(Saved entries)
# # # #
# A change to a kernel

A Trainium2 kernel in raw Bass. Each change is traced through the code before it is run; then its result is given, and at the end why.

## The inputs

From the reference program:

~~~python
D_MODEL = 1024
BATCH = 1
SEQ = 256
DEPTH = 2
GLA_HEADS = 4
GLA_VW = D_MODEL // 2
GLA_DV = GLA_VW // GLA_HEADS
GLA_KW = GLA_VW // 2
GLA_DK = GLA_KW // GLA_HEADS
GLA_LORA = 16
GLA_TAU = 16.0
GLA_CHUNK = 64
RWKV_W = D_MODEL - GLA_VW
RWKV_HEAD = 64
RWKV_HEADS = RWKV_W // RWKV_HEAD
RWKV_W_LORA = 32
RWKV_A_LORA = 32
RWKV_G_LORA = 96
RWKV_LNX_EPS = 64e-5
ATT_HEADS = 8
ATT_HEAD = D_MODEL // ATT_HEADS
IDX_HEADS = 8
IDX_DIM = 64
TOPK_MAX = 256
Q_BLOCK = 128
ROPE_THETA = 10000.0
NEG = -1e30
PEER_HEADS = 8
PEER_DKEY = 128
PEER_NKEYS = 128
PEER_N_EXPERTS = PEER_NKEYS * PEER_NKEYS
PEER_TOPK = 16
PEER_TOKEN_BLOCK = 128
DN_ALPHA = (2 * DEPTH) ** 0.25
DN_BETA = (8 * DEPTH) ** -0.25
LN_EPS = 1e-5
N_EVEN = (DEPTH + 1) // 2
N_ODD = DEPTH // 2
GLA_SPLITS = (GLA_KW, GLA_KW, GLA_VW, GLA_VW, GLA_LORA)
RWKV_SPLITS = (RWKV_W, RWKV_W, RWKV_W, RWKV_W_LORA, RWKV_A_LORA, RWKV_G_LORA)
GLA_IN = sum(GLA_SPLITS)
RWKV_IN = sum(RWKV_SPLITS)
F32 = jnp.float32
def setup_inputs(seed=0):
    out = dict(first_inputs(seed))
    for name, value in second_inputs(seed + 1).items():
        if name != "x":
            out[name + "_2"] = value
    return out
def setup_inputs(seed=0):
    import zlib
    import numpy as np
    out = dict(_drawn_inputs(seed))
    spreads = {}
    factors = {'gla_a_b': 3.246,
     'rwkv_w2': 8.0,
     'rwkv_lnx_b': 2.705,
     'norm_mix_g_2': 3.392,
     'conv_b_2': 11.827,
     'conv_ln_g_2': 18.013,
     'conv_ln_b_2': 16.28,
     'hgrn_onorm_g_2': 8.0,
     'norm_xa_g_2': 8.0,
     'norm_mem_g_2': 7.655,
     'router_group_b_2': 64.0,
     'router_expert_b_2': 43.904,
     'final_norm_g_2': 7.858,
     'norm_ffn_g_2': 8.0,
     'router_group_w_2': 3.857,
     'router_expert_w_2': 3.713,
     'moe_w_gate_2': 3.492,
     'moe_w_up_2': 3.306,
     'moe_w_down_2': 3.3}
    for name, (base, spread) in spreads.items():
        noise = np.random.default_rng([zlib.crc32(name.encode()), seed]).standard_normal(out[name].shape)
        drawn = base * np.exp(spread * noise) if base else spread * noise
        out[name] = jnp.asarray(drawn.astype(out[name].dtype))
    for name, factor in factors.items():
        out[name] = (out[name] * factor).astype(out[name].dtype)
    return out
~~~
# # # #
**WHAT IS REQUIRED:**
The answer must be the data above, repeated exactly as it stands.

**EXPECTED ANSWER:**
# A change to a kernel

A Trainium2 kernel in raw Bass. Each change is traced through the code before it is run; then its result is given, and at the end why.

## The inputs

From the reference program:

~~~python
D_MODEL = 1024
BATCH = 1
SEQ = 256
DEPTH = 2
GLA_HEADS = 4
GLA_VW = D_MODEL // 2
GLA_DV = GLA_VW // GLA_HEADS
GLA_KW = GLA_VW // 2
GLA_DK = GLA_KW // GLA_HEADS
GLA_LORA = 16
GLA_TAU = 16.0
GLA_CHUNK = 64
RWKV_W = D_MODEL - GLA_VW
RWKV_HEAD = 64
RWKV_HEADS = RWKV_W // RWKV_HEAD
RWKV_W_LORA = 32
RWKV_A_LORA = 32
RWKV_G_LORA = 96
RWKV_LNX_EPS = 64e-5
ATT_HEADS = 8
ATT_HEAD = D_MODEL // ATT_HEADS
IDX_HEADS = 8
IDX_DIM = 64
TOPK_MAX = 256
Q_BLOCK = 128
ROPE_THETA = 10000.0
NEG = -1e30
PEER_HEADS = 8
PEER_DKEY = 128
PEER_NKEYS = 128
PEER_N_EXPERTS = PEER_NKEYS * PEER_NKEYS
PEER_TOPK = 16
PEER_TOKEN_BLOCK = 128
DN_ALPHA = (2 * DEPTH) ** 0.25
DN_BETA = (8 * DEPTH) ** -0.25
LN_EPS = 1e-5
N_EVEN = (DEPTH + 1) // 2
N_ODD = DEPTH // 2
GLA_SPLITS = (GLA_KW, GLA_KW, GLA_VW, GLA_VW, GLA_LORA)
RWKV_SPLITS = (RWKV_W, RWKV_W, RWKV_W, RWKV_W_LORA, RWKV_A_LORA, RWKV_G_LORA)
GLA_IN = sum(GLA_SPLITS)
RWKV_IN = sum(RWKV_SPLITS)
F32 = jnp.float32
def setup_inputs(seed=0):
    out = dict(first_inputs(seed))
    for name, value in second_inputs(seed + 1).items():
        if name != "x":
            out[name + "_2"] = value
    return out
def setup_inputs(seed=0):
    import zlib
    import numpy as np
    out = dict(_drawn_inputs(seed))
    spreads = {}
    factors = {'gla_a_b': 3.246,
     'rwkv_w2': 8.0,
     'rwkv_lnx_b': 2.705,
     'norm_mix_g_2': 3.392,
     'conv_b_2': 11.827,
     'conv_ln_g_2': 18.013,
     'conv_ln_b_2': 16.28,
     'hgrn_onorm_g_2': 8.0,
     'norm_xa_g_2': 8.0,
     'norm_mem_g_2': 7.655,
     'router_group_b_2': 64.0,
     'router_expert_b_2': 43.904,
     'final_norm_g_2': 7.858,
     'norm_ffn_g_2': 8.0,
     'router_group_w_2': 3.857,
     'router_expert_w_2': 3.713,
     'moe_w_gate_2': 3.492,
     'moe_w_up_2': 3.306,
     'moe_w_down_2': 3.3}
    for name, (base, spread) in spreads.items():
        noise = np.random.default_rng([zlib.crc32(name.encode()), seed]).standard_normal(out[name].shape)
        drawn = base * np.exp(spread * noise) if base else spread * noise
        out[name] = jnp.asarray(drawn.astype(out[name].dtype))
    for name, factor in factors.items():
        out[name] = (out[name] * factor).astype(out[name].dtype)
    return out
~~~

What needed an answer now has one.